Directions for this task. Would you copy each line of the records that includes the word "values"?

Stored entries.
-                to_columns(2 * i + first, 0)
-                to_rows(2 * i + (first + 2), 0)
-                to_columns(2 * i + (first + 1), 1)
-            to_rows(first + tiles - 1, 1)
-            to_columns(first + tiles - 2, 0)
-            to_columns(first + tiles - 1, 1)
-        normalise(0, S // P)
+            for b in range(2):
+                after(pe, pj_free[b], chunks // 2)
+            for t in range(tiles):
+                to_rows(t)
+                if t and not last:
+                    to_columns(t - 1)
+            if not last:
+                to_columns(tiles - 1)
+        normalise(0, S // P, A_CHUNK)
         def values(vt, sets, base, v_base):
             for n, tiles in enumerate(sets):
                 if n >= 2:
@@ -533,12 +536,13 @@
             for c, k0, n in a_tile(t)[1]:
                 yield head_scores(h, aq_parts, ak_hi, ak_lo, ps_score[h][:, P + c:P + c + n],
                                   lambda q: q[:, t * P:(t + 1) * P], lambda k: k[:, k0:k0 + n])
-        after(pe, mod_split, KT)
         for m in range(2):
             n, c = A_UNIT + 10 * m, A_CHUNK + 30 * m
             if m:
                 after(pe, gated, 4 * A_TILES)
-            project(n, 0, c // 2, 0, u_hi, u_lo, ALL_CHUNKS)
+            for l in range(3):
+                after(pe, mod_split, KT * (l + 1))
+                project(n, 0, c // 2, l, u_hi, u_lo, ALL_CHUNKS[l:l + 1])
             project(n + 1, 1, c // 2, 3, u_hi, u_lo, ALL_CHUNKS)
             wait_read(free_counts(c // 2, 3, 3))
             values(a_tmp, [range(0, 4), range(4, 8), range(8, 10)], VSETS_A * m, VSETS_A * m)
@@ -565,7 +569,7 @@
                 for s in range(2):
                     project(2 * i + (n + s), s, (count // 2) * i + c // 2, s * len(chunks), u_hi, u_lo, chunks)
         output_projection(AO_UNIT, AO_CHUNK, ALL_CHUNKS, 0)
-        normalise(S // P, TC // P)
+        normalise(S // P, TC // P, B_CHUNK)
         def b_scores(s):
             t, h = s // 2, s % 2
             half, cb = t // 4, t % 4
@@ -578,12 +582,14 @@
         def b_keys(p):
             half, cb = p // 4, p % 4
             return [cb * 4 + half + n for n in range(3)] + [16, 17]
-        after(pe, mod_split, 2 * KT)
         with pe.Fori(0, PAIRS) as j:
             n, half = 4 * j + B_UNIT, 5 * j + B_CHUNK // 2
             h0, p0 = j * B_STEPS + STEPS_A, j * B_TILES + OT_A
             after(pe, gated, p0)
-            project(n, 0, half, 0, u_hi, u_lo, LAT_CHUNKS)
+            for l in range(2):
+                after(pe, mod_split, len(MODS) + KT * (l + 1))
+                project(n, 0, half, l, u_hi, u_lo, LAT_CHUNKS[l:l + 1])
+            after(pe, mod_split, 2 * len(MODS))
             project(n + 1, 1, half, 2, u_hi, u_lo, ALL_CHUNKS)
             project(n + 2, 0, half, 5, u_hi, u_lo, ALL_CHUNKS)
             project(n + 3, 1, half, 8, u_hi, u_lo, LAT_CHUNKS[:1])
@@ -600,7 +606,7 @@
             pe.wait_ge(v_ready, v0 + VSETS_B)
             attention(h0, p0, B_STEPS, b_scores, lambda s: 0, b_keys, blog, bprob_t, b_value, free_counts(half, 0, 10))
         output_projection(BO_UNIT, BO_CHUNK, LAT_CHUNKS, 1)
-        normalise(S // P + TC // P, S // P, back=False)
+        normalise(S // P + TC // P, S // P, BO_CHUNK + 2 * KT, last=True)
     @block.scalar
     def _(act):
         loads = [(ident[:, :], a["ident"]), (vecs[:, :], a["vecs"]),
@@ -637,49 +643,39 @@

Solution to this problem.
         def values(vt, sets, base, v_base):
             values(a_tmp, [range(0, 4), range(4, 8), range(8, 10)], VSETS_A * m, VSETS_A * m)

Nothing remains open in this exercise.